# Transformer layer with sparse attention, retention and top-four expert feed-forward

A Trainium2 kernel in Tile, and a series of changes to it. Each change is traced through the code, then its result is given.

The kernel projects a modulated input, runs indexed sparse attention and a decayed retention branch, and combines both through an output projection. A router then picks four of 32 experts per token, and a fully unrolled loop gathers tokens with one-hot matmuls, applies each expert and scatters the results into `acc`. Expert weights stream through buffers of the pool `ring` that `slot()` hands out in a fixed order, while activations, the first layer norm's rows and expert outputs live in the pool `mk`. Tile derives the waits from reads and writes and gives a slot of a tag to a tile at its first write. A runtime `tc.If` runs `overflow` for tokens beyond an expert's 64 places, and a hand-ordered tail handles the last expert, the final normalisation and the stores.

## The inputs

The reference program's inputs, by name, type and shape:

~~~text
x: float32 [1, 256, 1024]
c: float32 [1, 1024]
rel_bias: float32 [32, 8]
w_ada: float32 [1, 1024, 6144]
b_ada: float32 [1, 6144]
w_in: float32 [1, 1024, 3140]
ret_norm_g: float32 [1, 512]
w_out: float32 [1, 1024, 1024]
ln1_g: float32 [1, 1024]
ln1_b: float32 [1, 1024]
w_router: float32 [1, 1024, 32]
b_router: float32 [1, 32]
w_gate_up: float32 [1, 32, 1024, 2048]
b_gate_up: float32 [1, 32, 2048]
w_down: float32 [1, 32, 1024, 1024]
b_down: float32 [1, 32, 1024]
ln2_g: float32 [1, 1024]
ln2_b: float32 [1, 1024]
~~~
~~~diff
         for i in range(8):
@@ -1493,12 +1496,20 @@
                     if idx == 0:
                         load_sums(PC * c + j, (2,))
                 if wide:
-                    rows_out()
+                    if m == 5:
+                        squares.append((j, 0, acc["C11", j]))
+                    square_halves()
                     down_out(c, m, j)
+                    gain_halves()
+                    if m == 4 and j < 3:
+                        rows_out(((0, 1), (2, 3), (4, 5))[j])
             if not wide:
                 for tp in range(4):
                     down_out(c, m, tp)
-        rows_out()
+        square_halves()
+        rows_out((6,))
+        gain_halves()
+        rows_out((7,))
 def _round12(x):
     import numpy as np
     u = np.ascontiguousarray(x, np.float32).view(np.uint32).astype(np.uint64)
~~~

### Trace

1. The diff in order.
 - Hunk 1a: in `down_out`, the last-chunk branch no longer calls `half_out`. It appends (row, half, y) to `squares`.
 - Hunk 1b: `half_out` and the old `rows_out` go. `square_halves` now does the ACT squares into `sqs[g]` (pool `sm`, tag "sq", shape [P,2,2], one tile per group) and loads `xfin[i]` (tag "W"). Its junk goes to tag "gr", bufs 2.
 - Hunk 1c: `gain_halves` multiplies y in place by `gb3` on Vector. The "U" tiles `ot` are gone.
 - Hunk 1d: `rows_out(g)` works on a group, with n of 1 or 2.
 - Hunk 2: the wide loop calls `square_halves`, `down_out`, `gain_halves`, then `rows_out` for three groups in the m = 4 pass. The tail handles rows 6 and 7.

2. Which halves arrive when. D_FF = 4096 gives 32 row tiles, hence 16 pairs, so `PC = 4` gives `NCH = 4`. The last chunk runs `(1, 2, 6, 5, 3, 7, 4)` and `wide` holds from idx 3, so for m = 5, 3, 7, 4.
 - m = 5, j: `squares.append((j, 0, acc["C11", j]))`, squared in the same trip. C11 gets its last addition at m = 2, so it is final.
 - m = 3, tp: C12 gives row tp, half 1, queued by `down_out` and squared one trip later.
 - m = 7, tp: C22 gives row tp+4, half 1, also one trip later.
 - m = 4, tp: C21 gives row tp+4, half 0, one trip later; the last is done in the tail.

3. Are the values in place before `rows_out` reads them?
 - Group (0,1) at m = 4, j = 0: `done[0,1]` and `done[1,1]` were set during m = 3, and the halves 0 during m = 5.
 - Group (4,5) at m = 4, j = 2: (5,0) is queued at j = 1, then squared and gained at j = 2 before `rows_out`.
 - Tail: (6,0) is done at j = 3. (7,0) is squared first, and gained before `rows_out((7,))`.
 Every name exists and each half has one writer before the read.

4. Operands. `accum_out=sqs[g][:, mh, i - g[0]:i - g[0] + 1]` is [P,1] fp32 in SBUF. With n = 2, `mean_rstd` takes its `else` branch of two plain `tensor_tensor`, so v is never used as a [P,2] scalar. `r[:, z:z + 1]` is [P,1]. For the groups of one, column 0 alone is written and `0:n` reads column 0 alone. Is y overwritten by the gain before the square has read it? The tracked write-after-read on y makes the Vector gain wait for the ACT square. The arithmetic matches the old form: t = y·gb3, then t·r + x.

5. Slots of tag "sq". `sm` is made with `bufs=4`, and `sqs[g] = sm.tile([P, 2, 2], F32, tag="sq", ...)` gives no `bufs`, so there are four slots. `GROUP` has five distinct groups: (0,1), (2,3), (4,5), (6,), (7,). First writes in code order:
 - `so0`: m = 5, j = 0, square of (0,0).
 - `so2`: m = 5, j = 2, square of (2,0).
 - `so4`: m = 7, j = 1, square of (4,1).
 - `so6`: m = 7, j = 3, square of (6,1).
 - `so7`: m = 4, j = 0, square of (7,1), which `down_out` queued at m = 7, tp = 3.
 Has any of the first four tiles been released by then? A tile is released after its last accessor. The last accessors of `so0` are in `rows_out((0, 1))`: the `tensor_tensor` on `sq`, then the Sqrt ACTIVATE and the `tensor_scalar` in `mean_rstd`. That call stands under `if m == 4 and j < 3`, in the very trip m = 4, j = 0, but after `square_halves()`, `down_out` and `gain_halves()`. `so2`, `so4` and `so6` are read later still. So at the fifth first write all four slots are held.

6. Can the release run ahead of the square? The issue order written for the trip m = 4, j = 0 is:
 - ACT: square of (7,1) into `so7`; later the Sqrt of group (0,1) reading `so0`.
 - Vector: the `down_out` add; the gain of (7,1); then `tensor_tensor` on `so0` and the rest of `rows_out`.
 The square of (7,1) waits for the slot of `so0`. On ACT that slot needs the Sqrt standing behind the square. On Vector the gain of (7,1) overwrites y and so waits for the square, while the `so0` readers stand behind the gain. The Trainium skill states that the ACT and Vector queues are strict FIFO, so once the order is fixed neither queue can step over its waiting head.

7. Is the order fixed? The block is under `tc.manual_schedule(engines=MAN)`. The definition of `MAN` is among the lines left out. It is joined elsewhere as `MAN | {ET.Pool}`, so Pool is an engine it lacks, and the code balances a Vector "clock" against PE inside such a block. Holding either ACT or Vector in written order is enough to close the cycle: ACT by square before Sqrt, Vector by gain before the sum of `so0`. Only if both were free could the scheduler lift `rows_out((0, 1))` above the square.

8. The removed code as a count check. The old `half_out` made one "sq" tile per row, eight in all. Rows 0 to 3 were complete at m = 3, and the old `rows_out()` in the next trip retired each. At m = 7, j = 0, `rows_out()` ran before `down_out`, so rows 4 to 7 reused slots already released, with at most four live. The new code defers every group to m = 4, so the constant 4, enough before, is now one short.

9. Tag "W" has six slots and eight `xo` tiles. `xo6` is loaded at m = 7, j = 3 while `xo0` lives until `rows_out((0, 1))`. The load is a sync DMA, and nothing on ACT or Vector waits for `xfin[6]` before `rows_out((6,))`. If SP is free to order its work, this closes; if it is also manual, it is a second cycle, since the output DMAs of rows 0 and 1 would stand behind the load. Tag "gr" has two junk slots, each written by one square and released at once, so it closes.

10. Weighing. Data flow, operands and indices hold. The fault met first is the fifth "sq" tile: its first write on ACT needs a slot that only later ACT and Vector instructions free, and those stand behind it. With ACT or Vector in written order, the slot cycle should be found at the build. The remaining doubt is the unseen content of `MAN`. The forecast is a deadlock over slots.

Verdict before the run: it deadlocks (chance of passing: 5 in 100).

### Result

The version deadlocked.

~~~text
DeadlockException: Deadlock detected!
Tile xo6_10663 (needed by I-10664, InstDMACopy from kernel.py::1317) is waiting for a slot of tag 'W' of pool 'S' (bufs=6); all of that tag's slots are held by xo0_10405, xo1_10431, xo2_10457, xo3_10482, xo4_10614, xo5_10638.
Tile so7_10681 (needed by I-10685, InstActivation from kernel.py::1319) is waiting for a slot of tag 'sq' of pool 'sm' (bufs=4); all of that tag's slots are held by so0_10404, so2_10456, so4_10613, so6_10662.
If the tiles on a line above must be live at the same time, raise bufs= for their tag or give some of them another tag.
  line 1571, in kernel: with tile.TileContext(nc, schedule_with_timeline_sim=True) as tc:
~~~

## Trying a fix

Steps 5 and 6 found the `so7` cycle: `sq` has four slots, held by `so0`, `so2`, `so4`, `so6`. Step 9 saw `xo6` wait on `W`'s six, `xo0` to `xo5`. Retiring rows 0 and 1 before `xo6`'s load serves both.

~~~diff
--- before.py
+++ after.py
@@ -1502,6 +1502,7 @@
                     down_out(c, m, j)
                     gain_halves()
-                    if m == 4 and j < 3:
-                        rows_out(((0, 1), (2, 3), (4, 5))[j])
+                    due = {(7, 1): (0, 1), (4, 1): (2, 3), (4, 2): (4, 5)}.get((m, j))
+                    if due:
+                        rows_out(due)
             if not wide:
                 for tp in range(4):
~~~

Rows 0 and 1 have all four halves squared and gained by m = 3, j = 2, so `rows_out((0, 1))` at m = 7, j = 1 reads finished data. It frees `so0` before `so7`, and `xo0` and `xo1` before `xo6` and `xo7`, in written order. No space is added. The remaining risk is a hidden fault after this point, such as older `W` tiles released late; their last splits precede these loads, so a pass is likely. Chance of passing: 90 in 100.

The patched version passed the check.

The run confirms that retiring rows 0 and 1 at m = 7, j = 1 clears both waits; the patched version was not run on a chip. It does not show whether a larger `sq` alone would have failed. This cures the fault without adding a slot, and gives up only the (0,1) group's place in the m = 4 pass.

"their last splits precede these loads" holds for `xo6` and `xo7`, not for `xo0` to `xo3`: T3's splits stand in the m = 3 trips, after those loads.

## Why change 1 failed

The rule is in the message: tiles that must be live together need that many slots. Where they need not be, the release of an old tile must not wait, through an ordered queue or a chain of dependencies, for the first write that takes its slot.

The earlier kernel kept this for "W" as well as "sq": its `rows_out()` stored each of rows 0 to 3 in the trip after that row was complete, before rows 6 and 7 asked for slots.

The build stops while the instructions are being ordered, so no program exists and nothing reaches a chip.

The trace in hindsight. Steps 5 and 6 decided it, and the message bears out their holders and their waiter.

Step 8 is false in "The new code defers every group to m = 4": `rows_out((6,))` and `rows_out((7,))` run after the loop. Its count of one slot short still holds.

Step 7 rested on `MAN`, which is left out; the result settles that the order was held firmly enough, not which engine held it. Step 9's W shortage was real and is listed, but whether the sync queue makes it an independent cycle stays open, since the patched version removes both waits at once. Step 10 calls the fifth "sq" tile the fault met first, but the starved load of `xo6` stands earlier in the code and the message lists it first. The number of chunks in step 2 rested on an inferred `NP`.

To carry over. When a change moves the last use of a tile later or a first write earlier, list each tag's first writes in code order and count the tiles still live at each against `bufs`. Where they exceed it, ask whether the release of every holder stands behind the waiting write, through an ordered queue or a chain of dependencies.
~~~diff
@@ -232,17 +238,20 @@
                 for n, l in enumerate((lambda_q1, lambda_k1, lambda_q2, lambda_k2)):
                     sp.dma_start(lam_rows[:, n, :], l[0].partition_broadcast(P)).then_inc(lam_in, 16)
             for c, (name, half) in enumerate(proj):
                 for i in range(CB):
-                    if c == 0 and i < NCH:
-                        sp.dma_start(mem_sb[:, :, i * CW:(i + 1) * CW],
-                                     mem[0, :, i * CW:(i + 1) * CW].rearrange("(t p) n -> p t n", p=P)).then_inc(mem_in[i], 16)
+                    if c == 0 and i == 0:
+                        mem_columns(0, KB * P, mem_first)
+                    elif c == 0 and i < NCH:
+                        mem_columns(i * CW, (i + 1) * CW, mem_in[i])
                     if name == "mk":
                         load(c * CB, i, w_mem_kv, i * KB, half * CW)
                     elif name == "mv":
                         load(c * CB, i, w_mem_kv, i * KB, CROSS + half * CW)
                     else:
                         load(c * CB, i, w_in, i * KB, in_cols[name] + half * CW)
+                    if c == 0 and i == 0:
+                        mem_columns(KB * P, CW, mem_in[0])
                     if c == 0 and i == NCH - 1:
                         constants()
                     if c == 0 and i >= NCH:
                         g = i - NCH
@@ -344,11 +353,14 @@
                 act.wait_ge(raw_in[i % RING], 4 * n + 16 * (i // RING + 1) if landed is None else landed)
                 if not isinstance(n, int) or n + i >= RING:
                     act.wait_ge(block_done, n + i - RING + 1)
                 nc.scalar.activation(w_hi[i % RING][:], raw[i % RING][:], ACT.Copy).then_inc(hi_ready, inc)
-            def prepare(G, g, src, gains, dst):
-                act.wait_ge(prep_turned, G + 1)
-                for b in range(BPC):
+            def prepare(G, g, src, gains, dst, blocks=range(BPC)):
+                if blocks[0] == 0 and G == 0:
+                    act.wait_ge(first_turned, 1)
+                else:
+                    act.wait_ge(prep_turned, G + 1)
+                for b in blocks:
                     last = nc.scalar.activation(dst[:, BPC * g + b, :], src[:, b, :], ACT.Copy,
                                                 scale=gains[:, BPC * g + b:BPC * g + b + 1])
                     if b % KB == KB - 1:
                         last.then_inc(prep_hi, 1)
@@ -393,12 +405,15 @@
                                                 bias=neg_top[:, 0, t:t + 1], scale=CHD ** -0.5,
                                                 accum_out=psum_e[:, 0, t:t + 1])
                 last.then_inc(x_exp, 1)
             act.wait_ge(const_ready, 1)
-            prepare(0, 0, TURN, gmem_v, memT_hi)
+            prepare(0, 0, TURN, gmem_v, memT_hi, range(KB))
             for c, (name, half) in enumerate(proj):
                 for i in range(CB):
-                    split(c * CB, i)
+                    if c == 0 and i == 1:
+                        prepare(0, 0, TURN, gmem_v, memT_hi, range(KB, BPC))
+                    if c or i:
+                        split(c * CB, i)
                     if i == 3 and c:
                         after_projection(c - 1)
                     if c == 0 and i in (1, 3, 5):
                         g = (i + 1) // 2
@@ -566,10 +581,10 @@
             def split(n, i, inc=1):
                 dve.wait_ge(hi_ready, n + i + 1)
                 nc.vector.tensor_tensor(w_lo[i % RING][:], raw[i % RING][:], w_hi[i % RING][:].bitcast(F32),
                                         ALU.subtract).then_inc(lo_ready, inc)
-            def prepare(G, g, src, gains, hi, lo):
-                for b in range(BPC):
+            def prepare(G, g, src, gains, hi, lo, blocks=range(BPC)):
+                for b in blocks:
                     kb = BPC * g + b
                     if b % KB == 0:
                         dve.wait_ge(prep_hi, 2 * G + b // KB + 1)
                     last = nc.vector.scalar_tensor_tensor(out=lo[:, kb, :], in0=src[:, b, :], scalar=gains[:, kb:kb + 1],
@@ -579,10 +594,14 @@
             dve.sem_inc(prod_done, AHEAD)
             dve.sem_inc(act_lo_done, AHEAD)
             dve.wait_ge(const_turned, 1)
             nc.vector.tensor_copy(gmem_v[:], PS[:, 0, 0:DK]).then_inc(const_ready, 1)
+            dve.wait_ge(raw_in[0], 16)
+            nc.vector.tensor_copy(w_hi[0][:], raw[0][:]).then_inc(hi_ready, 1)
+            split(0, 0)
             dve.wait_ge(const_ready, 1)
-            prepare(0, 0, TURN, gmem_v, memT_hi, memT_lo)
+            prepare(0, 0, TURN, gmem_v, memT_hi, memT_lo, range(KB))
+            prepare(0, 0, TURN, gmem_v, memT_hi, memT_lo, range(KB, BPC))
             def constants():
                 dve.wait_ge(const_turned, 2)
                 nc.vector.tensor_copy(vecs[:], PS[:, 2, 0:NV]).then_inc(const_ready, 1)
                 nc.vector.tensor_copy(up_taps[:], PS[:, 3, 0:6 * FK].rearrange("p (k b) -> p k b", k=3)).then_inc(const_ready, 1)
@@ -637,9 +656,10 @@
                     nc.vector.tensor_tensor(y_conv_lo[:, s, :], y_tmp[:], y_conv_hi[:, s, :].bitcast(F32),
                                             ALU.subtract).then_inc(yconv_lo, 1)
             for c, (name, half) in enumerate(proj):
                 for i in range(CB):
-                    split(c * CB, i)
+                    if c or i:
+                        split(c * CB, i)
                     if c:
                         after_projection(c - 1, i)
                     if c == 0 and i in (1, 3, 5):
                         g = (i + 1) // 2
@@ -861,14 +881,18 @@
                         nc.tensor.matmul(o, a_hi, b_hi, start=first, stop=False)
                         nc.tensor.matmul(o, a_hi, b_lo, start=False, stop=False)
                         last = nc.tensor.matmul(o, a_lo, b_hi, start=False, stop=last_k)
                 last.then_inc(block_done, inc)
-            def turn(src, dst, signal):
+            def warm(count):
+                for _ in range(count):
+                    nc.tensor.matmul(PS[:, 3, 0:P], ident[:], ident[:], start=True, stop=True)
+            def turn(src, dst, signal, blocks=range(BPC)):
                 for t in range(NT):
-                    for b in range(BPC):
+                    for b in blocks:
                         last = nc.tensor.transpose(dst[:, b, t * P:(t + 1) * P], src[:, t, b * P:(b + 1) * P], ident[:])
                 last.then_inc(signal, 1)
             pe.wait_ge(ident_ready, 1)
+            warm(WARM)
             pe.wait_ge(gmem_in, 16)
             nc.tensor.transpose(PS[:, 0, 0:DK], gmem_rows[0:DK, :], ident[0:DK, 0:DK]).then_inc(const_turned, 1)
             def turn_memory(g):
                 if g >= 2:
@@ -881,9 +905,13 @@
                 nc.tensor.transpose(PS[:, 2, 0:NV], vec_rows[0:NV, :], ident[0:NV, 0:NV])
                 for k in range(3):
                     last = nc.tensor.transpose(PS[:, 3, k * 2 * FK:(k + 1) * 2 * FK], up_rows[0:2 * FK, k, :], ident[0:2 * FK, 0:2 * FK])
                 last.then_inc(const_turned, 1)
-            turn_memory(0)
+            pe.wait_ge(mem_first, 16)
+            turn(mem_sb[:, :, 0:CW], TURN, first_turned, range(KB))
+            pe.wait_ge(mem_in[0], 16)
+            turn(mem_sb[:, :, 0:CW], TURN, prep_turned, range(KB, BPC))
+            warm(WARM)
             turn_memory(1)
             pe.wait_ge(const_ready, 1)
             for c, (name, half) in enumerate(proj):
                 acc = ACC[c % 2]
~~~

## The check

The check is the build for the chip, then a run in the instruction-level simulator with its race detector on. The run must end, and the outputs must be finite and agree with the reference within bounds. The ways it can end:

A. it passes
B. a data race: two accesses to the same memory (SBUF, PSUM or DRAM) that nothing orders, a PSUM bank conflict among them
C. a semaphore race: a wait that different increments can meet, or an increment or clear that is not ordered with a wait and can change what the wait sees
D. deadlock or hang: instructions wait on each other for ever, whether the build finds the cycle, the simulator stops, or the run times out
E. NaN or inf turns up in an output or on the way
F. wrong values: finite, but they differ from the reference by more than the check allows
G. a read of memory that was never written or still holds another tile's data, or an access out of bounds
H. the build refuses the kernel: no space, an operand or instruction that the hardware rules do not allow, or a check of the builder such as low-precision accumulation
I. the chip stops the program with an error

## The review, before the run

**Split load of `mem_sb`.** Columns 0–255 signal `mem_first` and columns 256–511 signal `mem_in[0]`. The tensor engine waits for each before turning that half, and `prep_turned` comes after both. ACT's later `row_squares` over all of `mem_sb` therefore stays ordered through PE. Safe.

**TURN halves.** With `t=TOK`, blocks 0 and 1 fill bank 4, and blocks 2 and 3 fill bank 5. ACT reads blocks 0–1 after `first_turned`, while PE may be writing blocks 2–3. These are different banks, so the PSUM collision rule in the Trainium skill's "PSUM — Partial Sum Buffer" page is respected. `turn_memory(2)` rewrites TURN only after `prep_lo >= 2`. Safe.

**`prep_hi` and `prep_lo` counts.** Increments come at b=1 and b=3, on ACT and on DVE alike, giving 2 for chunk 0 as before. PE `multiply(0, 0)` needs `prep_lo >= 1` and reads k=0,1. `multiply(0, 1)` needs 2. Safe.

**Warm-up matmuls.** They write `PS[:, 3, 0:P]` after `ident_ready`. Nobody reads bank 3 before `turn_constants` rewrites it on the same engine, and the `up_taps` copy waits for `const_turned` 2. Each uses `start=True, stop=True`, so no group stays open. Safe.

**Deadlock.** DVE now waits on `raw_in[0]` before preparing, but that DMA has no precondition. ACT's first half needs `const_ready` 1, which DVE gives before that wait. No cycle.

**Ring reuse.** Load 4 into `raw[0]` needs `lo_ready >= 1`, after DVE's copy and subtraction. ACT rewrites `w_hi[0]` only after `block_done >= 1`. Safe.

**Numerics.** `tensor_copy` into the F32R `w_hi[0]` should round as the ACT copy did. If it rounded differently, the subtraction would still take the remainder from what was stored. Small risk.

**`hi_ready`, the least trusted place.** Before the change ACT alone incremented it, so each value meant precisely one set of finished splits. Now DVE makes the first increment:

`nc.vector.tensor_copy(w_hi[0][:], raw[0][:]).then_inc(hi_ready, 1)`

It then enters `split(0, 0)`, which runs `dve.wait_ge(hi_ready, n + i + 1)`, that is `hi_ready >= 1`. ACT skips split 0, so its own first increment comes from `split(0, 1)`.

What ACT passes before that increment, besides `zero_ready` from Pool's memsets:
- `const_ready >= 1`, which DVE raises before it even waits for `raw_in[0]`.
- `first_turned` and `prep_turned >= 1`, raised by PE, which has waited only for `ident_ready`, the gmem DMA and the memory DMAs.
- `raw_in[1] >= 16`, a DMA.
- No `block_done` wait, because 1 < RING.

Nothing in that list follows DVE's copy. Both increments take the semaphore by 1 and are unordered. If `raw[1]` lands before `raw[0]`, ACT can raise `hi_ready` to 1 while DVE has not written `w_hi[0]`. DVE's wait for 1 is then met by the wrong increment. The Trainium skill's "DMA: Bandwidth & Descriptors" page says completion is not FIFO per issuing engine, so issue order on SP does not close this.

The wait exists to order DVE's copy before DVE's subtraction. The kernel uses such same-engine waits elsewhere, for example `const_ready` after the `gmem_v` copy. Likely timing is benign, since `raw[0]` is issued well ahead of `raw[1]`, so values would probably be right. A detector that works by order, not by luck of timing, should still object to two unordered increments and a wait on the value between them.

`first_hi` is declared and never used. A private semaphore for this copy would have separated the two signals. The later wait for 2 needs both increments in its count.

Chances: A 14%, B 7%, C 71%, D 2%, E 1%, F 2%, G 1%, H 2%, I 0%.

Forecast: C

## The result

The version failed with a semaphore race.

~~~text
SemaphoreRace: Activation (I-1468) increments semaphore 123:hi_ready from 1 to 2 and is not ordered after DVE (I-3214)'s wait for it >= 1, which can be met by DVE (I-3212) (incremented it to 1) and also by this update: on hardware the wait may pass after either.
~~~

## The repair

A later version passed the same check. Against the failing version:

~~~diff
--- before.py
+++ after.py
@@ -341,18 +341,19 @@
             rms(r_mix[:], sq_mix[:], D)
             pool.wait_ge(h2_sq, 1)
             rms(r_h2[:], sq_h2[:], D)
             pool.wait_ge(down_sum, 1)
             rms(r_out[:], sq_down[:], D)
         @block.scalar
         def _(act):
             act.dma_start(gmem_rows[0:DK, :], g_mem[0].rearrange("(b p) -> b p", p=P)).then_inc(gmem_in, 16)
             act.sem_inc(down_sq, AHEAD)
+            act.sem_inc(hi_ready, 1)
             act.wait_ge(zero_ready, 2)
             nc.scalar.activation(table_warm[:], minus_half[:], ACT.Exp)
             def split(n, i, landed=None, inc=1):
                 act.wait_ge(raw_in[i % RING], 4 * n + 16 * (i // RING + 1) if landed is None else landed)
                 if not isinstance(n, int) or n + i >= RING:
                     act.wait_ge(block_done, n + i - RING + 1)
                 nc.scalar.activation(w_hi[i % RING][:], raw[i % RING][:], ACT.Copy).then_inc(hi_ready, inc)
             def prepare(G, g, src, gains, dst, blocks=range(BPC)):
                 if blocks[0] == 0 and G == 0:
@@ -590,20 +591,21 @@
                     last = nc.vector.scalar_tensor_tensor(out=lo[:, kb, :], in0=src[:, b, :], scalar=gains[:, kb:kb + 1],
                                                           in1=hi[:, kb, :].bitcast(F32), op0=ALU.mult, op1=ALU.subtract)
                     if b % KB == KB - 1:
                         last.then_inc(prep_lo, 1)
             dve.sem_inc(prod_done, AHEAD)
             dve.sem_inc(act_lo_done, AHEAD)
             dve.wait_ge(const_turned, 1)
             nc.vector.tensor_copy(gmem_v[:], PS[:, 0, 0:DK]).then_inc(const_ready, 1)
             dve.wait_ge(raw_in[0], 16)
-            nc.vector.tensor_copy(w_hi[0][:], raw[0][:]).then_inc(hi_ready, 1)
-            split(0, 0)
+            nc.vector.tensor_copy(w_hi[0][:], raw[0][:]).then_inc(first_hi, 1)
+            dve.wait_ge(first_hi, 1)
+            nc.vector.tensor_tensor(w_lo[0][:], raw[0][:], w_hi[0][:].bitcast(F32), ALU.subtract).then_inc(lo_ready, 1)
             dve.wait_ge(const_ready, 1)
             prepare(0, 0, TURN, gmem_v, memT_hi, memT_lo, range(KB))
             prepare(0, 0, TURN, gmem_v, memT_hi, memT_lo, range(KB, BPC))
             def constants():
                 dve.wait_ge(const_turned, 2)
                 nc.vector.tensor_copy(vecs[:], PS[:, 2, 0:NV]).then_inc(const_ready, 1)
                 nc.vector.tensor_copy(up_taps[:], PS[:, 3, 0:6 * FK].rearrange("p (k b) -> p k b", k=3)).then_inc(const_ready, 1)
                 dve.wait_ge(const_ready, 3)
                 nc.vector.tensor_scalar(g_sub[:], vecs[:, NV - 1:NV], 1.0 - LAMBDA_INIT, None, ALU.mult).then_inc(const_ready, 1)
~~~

══════

§ **TASK INSTRUCTIONS**
Look above for the line containing "square of (4,1)." and the line containing "m = 7, tp = 3.". Transcribe both, with the lines between them, exactly.

§ **SOLUTION FOR THIS PROBLEM**
 - `so4`: m = 7, j = 1, square of (4,1).
 - `so6`: m = 7, j = 3, square of (6,1).
 - `so7`: m = 4, j = 0, square of (7,1), which `down_out` queued at m = 7, tp = 3.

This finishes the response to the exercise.